• **WHAT YOU SHOULD DO**: Find the lines of the listing that contain the string "operand", and return them.

• **RAW DATA**:
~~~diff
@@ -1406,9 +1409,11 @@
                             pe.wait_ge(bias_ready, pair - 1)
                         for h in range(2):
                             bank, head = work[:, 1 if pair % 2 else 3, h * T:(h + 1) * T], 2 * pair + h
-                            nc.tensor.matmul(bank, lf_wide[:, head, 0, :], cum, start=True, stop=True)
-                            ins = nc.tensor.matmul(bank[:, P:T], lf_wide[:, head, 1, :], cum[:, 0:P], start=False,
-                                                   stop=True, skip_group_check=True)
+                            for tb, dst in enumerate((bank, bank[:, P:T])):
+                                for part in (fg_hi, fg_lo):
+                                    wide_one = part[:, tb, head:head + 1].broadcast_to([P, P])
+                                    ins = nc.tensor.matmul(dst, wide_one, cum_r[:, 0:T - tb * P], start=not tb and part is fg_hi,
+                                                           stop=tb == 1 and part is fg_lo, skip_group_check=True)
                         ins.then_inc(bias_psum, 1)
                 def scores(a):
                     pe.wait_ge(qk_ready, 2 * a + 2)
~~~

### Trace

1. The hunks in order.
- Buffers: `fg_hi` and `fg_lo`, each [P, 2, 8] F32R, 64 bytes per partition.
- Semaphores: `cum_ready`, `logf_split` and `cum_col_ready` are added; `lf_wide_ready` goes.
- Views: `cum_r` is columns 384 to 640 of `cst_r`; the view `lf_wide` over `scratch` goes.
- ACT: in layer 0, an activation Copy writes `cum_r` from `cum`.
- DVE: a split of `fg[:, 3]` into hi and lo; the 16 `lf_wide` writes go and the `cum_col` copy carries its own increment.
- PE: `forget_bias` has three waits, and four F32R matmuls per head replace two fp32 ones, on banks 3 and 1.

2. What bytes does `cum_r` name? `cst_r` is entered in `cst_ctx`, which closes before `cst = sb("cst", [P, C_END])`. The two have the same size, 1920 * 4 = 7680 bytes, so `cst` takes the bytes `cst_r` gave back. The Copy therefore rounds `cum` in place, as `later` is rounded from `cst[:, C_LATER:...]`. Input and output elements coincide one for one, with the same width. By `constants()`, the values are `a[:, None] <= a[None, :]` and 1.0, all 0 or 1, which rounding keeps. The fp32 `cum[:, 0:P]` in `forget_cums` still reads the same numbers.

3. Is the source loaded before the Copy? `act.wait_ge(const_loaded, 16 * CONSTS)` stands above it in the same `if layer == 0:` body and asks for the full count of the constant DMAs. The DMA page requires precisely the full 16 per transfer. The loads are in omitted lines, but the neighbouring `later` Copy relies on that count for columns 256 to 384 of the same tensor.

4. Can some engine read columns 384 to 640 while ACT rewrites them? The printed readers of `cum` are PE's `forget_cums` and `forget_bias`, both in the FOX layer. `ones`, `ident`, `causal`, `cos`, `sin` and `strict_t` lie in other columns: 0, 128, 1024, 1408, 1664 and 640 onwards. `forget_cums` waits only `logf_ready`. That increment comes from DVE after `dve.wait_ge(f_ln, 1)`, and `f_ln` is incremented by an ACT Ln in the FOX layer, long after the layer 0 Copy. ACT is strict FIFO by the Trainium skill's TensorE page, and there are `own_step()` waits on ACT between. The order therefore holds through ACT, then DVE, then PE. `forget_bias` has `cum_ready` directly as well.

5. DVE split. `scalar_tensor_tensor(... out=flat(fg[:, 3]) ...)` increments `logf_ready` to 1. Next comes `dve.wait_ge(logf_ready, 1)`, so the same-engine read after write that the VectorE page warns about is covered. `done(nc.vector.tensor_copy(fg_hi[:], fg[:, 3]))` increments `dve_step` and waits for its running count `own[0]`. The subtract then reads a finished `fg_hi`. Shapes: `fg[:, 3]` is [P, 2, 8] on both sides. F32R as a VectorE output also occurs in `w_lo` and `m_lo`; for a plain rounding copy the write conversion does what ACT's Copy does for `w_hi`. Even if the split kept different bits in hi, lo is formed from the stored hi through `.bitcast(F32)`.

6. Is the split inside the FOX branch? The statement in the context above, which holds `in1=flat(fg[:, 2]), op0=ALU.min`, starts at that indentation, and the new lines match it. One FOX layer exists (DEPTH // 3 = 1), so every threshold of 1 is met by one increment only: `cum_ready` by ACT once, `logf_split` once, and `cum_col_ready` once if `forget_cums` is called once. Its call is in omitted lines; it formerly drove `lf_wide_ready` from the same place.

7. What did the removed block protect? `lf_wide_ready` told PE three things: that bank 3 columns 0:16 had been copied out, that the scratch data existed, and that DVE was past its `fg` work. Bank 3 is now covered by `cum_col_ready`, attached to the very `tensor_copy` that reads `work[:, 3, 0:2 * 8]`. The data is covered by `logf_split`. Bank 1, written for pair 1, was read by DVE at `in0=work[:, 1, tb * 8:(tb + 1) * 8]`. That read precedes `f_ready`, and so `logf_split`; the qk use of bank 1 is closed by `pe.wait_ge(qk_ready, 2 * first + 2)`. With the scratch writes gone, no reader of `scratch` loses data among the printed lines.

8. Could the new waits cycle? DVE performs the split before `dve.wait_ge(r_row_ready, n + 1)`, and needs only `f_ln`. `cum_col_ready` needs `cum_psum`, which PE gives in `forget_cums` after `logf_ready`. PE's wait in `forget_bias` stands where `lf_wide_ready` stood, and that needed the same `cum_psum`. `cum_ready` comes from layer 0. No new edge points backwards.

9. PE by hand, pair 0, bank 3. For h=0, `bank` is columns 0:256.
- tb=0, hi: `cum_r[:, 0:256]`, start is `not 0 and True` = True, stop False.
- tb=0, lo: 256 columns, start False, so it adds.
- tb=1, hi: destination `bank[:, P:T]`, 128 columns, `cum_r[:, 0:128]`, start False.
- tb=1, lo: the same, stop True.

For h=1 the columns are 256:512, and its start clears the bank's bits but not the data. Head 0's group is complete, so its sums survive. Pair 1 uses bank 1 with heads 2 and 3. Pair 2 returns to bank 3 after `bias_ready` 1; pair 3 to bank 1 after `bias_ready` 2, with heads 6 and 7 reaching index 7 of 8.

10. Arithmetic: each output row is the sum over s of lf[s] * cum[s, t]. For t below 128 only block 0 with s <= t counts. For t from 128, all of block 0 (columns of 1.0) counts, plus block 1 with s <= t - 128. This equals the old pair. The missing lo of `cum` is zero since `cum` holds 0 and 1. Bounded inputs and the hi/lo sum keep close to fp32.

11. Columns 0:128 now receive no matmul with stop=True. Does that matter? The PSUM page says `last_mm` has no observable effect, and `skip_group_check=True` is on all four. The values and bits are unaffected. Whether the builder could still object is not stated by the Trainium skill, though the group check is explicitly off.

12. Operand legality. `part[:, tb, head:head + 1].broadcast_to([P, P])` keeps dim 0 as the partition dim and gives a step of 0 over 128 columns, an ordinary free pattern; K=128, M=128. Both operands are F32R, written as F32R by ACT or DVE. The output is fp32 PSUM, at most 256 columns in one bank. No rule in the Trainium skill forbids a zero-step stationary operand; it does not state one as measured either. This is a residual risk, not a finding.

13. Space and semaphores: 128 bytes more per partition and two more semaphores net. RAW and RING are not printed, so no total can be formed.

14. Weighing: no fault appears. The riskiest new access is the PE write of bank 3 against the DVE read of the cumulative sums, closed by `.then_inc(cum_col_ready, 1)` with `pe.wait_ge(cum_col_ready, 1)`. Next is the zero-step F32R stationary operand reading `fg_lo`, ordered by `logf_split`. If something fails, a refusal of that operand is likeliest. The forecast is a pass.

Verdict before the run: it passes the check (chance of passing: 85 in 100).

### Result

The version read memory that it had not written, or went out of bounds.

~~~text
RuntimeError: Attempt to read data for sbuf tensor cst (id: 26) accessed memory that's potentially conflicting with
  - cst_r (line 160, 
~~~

• **REPLY**:
12. Operand legality. `part[:, tb, head:head + 1].broadcast_to([P, P])` keeps dim 0 as the partition dim and gives a step of 0 over 128 columns, an ordinary free pattern; K=128, M=128. Both operands are F32R, written as F32R by ACT or DVE. The output is fp32 PSUM, at most 256 columns in one bank. No rule in the Trainium skill forbids a zero-step stationary operand; it does not state one as measured either. This is a residual risk, not a finding.
14. Weighing: no fault appears. The riskiest new access is the PE write of bank 3 against the DVE read of the cumulative sums, closed by `.then_inc(cum_col_ready, 1)` with `pe.wait_ge(cum_col_ready, 1)`. Next is the zero-step F32R stationary operand reading `fg_lo`, ordered by `logf_split`. If something fails, a refusal of that operand is likeliest. The forecast is a pass.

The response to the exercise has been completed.